◆ **Given data**
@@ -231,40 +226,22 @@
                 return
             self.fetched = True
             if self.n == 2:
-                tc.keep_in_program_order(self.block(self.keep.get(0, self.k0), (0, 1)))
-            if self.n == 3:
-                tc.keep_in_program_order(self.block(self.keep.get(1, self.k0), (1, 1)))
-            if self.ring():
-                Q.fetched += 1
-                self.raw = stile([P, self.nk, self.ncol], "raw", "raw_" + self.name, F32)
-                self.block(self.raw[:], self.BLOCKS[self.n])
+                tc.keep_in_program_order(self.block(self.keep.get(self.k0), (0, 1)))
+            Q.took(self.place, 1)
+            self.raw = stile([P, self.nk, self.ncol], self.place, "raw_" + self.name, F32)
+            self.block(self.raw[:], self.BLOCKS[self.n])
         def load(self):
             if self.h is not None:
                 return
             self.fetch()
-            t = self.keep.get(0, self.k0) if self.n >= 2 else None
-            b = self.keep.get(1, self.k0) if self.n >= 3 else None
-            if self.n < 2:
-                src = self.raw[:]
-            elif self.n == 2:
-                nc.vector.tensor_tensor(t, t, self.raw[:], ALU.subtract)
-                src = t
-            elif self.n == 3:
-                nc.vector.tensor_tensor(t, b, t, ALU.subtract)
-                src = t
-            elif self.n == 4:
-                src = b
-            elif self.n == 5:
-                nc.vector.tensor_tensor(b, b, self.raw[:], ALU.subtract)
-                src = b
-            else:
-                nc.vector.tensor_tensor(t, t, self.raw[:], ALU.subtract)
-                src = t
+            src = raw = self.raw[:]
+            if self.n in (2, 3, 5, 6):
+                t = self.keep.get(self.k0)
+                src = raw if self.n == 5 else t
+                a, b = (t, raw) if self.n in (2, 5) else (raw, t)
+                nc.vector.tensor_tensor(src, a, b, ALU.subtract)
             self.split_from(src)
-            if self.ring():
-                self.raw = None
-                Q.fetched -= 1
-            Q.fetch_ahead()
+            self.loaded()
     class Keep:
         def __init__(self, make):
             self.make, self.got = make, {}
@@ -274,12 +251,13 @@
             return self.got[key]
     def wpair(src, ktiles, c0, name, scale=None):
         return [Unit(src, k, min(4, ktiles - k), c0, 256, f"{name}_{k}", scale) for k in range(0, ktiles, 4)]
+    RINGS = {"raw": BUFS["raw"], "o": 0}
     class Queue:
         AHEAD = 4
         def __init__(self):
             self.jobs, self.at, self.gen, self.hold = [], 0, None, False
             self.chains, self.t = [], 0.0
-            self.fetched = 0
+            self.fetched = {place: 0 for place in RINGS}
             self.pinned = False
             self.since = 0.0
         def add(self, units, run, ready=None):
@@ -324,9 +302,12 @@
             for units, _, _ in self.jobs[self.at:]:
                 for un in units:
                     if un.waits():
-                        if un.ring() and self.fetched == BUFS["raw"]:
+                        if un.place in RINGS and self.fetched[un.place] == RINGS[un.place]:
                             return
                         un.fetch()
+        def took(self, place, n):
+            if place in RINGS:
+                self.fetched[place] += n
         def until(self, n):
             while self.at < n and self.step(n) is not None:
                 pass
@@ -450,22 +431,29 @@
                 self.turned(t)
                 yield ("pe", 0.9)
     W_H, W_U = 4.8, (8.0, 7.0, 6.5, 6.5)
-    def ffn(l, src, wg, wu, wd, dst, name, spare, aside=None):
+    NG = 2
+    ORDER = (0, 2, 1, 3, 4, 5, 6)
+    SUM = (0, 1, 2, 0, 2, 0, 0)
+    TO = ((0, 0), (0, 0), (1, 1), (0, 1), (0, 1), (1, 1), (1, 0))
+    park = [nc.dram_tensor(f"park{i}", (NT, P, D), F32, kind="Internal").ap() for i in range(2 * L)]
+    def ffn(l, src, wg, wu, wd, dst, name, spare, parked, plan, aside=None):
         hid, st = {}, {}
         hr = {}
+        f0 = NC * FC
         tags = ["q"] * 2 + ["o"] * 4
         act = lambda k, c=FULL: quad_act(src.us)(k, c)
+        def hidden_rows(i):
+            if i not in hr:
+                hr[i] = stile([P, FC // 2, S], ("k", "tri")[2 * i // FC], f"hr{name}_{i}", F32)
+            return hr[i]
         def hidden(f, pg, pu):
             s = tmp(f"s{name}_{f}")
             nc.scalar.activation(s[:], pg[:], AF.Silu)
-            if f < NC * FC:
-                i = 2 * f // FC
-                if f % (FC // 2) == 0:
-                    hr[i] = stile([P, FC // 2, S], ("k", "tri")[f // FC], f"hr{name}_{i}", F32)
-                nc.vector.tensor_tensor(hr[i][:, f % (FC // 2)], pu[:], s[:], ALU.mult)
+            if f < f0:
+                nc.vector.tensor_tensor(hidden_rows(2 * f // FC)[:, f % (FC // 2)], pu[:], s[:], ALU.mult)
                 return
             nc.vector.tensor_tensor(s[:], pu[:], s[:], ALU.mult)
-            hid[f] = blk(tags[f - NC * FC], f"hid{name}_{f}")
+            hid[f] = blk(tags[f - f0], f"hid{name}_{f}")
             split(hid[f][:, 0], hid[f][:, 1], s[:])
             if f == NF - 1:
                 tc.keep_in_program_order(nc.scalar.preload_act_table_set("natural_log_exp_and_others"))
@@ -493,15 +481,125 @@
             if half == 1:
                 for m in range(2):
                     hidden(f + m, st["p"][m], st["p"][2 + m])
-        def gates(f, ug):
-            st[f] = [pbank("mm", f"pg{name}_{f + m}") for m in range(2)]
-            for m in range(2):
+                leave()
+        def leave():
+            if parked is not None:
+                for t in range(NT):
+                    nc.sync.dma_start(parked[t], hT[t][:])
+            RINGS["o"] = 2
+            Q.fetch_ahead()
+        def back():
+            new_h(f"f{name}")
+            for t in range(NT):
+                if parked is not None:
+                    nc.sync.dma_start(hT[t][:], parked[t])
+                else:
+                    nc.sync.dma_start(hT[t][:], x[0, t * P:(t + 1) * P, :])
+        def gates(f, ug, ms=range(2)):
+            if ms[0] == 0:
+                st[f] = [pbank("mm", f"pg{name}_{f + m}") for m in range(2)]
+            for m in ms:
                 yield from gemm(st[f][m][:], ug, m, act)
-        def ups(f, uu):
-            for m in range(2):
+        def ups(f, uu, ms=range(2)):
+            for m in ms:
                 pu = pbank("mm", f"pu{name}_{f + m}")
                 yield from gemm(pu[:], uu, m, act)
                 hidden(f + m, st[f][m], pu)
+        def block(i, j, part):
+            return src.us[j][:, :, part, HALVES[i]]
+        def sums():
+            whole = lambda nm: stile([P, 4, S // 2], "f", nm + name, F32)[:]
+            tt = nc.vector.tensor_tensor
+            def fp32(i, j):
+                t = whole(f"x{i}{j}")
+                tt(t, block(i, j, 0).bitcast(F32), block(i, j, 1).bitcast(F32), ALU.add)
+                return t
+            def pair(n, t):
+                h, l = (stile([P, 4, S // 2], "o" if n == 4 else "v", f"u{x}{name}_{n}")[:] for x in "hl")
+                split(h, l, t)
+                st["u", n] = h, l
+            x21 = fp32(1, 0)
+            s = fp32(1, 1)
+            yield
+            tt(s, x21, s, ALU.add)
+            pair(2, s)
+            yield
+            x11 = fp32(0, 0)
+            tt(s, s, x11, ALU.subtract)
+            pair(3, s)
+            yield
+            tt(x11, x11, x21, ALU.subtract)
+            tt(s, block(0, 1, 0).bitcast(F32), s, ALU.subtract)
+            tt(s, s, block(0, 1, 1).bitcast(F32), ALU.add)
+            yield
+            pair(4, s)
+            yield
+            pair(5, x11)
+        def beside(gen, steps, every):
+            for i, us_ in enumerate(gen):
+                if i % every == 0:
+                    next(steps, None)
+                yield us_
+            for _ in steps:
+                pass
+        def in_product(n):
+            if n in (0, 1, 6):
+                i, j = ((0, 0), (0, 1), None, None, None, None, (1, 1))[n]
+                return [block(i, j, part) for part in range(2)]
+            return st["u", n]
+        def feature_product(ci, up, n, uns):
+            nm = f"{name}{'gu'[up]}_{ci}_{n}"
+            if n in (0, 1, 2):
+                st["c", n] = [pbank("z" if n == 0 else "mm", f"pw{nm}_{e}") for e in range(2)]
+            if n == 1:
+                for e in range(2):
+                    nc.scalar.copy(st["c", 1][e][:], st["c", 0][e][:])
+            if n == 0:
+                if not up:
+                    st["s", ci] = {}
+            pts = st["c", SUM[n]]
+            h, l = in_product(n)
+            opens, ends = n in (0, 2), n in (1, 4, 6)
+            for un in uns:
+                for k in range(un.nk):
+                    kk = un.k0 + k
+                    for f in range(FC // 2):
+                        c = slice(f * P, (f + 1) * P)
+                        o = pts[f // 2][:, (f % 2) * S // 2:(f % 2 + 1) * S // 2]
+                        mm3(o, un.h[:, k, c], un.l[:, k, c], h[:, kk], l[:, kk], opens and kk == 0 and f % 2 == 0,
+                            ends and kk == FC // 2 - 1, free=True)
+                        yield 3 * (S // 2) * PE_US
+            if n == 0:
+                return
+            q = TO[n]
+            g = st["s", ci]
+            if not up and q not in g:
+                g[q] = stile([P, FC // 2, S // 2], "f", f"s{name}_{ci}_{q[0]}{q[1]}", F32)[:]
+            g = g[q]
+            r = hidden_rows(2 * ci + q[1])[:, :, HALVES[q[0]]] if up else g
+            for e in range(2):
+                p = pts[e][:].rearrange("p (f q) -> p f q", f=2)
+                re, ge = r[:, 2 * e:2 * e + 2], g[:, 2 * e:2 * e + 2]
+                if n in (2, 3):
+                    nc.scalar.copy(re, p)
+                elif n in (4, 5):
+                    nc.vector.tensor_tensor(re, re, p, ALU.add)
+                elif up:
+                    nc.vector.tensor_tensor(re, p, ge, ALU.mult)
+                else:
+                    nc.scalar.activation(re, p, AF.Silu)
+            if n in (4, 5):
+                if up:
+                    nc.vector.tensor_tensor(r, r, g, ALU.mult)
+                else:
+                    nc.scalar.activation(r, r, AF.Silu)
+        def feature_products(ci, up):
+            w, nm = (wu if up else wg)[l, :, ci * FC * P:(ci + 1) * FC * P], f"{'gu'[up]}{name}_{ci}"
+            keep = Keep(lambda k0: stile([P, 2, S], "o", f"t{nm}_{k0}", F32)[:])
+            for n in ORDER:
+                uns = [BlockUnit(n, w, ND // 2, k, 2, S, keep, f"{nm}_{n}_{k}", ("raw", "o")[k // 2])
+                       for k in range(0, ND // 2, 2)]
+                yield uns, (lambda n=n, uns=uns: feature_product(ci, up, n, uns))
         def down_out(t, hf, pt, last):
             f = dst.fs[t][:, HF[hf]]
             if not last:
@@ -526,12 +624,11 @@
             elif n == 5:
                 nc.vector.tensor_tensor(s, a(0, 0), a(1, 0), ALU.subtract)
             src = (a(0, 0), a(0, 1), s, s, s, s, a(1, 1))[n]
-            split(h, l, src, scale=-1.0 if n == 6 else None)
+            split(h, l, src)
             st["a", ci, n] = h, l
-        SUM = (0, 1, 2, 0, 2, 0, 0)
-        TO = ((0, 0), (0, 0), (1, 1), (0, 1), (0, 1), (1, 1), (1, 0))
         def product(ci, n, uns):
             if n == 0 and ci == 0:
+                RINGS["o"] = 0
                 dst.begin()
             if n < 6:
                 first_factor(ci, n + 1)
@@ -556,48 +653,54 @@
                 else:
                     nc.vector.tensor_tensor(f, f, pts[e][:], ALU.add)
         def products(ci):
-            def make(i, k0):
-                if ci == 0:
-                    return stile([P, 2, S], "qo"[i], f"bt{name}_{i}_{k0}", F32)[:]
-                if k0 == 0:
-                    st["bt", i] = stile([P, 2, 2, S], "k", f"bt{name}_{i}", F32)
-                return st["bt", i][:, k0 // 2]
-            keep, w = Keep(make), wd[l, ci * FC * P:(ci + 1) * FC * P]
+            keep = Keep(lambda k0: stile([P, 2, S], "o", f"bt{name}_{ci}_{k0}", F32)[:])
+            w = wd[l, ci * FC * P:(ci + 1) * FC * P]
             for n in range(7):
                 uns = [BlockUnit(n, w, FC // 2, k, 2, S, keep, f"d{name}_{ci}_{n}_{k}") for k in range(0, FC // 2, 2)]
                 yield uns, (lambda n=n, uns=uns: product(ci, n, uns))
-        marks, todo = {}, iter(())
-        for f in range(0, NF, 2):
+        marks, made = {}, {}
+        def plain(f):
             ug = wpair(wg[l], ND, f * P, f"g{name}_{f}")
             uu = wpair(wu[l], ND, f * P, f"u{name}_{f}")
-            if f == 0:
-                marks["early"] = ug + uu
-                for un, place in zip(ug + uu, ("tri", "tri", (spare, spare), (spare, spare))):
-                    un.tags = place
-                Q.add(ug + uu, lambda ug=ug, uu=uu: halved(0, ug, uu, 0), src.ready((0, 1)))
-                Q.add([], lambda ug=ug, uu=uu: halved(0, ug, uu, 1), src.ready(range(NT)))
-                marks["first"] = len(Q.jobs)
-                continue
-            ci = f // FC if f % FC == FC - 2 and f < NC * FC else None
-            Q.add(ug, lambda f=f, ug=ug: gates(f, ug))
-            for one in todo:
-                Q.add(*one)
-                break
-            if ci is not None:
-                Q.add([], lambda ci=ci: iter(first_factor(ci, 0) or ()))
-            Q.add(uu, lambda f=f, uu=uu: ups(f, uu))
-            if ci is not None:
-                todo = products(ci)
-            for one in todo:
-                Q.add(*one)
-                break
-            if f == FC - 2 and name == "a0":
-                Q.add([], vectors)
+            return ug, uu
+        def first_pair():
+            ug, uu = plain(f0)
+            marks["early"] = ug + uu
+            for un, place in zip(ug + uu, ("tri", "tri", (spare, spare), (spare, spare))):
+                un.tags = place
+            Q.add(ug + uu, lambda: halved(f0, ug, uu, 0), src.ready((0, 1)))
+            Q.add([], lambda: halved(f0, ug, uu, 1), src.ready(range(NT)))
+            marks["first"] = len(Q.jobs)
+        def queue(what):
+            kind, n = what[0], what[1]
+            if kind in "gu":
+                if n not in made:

◆ **Problem details**
Copy out, from the data above, every line holding the word "scalar".

◆ **Written response**
             nc.scalar.activation(s[:], pg[:], AF.Silu)
                 tc.keep_in_program_order(nc.scalar.preload_act_table_set("natural_log_exp_and_others"))
+                    nc.scalar.copy(st["c", 1][e][:], st["c", 0][e][:])
+                    nc.scalar.copy(re, p)
+                    nc.scalar.activation(re, p, AF.Silu)
+                    nc.scalar.activation(r, r, AF.Silu)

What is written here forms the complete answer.